EXERCISE REQUIREMENTS » Only one stretch of the listing below is wanted. Give it again exactly, from the line with "- Sync loop: unit" through the line with "are interleaved, and".

== INFORMATION SHOWN

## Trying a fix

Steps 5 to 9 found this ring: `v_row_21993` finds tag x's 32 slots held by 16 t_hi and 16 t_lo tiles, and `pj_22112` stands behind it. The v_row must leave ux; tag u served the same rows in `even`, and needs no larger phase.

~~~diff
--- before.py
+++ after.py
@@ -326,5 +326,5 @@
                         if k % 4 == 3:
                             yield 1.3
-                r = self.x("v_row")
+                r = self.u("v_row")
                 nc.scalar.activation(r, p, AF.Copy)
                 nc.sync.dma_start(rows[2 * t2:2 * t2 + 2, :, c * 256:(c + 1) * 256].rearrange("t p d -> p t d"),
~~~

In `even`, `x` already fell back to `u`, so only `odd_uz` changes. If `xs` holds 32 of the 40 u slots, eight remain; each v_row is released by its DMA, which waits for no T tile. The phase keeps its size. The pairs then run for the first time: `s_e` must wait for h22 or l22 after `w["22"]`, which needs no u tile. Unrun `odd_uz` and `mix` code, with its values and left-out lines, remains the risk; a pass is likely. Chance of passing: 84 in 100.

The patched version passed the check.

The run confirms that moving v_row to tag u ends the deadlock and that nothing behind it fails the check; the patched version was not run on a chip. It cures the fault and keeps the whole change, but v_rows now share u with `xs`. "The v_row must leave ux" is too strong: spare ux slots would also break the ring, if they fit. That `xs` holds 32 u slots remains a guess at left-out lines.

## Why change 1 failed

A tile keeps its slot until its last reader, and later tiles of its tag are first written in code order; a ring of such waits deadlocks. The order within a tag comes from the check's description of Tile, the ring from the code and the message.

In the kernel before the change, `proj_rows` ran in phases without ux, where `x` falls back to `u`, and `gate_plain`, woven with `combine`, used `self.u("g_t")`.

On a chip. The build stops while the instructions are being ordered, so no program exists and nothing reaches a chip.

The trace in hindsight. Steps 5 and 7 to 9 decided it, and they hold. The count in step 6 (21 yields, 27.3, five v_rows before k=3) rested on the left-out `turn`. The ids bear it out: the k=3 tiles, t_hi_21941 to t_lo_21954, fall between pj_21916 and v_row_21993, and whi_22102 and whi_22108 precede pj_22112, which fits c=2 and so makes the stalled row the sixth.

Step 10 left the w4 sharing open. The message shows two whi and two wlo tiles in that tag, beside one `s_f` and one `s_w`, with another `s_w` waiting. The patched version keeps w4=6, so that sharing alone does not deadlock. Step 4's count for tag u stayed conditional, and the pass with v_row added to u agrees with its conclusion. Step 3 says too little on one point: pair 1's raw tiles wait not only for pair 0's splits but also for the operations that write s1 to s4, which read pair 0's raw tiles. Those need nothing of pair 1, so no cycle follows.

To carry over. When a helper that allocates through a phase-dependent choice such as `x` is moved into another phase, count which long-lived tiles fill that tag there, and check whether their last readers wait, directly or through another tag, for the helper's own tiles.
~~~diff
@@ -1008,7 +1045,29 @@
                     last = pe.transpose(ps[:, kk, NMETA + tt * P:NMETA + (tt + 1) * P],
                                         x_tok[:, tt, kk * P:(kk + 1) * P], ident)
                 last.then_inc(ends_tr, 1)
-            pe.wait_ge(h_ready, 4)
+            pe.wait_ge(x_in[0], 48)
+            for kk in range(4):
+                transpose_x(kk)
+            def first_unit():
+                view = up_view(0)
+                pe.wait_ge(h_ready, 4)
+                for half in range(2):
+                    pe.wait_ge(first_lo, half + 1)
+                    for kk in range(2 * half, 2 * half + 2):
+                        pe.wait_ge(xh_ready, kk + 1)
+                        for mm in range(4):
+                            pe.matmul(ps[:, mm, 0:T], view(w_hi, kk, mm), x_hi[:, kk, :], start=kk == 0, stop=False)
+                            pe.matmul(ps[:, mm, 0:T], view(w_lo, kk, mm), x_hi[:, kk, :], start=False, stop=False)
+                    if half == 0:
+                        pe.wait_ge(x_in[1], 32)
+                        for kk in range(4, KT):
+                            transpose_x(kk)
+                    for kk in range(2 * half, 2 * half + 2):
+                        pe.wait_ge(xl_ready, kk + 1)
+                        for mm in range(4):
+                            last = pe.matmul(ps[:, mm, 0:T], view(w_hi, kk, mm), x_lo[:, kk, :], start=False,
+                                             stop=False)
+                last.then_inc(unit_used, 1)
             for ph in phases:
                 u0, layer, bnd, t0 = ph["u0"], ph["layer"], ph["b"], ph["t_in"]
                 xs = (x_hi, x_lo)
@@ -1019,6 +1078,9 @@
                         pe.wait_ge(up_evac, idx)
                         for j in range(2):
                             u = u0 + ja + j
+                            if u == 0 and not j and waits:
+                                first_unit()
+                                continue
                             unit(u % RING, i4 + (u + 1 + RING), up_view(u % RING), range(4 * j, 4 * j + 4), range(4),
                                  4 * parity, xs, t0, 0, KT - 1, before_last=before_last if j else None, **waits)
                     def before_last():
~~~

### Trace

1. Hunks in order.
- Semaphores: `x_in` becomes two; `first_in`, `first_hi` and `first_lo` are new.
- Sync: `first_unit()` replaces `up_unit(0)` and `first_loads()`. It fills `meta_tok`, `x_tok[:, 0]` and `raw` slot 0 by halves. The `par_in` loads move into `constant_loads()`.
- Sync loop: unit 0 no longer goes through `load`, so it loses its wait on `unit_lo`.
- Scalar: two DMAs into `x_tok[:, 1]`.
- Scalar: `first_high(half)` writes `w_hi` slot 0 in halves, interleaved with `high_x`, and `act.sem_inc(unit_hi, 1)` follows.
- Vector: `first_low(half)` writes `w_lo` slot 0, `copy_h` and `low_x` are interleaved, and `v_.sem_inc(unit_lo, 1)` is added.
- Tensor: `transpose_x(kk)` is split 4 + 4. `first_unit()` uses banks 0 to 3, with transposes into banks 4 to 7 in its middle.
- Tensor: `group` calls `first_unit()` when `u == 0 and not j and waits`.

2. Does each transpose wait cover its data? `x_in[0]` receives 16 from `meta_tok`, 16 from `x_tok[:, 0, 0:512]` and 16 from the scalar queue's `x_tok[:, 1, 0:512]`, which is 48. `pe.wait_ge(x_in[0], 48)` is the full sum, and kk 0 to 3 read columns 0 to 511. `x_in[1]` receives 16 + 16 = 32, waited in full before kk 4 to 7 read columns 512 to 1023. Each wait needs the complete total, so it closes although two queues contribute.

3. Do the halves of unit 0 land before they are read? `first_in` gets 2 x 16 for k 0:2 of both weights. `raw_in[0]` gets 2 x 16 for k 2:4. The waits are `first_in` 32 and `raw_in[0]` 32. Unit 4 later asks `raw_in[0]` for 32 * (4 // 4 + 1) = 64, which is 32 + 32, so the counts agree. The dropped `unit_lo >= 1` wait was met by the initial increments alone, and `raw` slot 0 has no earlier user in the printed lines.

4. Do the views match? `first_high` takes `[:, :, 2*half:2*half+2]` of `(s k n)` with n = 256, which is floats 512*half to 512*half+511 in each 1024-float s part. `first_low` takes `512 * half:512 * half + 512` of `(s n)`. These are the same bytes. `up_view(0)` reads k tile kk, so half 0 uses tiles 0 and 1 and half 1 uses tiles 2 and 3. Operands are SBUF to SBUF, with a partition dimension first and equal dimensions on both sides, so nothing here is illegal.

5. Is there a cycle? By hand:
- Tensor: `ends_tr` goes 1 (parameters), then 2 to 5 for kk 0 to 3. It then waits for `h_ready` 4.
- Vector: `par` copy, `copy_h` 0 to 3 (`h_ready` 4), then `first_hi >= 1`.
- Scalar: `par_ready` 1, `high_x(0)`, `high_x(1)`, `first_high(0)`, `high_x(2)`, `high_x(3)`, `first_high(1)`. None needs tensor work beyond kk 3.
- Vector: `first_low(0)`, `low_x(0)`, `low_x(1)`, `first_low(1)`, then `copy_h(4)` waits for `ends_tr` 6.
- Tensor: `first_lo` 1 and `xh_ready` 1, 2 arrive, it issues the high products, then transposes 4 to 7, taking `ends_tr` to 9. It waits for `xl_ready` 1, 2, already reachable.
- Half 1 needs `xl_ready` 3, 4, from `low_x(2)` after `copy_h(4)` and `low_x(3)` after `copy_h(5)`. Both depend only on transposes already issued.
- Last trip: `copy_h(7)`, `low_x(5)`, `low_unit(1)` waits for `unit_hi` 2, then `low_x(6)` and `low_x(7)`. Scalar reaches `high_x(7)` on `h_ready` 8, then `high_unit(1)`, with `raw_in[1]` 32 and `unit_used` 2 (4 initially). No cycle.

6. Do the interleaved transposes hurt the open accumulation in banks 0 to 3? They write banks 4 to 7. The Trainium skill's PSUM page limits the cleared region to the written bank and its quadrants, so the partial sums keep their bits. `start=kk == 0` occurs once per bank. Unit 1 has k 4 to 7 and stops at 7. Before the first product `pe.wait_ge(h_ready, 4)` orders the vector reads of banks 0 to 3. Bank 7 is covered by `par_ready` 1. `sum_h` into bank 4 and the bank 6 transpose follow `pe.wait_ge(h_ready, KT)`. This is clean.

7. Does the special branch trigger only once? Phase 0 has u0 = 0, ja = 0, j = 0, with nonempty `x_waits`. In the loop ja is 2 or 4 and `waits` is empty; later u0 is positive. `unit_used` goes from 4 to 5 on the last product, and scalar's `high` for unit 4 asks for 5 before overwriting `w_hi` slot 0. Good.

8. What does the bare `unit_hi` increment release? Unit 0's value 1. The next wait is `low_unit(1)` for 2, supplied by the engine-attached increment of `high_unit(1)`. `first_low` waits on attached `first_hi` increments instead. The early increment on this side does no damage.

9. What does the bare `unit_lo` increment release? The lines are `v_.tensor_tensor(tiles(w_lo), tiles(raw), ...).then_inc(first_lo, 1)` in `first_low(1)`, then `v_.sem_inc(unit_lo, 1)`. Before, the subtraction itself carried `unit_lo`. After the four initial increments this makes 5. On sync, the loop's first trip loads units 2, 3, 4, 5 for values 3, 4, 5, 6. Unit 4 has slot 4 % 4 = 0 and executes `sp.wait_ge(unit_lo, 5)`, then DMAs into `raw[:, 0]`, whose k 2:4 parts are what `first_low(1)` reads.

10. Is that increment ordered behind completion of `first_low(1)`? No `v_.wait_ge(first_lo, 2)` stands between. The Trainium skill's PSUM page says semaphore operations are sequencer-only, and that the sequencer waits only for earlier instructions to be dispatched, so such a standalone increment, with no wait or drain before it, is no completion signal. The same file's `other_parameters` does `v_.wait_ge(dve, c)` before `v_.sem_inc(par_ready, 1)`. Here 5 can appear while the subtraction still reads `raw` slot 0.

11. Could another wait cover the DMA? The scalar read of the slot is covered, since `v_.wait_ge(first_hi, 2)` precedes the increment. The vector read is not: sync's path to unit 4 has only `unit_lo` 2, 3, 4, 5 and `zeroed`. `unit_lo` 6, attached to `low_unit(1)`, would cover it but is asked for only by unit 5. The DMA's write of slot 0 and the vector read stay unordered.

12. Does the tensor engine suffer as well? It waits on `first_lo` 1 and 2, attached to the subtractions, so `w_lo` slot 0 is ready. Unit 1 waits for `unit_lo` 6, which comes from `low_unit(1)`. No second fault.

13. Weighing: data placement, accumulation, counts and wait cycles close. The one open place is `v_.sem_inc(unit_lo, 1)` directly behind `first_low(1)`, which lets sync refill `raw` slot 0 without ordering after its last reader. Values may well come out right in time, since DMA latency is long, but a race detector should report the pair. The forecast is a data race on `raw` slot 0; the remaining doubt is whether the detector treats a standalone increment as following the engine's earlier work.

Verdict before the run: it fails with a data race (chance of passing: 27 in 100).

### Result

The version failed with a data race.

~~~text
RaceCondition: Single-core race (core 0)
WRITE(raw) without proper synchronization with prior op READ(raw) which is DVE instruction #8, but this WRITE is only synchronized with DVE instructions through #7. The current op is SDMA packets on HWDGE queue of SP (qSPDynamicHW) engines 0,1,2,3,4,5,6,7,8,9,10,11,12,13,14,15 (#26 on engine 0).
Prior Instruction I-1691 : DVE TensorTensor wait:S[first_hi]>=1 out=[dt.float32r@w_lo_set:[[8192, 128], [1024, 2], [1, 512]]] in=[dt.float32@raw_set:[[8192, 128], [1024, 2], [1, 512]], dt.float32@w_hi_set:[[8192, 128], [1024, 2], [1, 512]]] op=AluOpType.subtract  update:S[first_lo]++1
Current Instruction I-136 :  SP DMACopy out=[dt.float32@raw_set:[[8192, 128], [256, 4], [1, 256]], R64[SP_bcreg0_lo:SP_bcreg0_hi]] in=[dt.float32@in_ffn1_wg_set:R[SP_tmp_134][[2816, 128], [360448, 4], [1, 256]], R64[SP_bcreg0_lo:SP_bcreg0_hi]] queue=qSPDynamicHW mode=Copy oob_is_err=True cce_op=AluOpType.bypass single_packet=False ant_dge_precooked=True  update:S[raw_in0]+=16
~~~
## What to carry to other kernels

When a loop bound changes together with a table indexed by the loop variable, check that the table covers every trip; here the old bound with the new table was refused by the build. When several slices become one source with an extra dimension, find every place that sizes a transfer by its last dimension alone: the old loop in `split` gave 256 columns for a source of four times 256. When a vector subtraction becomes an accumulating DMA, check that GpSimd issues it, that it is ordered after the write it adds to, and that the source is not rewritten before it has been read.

====

OUTPUT FOR THIS TASK »
- Sync loop: unit 0 no longer goes through `load`, so it loses its wait on `unit_lo`.
- Scalar: two DMAs into `x_tok[:, 1]`.
- Scalar: `first_high(half)` writes `w_hi` slot 0 in halves, interleaved with `high_x`, and `act.sem_inc(unit_hi, 1)` follows.
- Vector: `first_low(half)` writes `w_lo` slot 0, `copy_h` and `low_x` are interleaved, and `v_.sem_inc(unit_lo, 1)` is added.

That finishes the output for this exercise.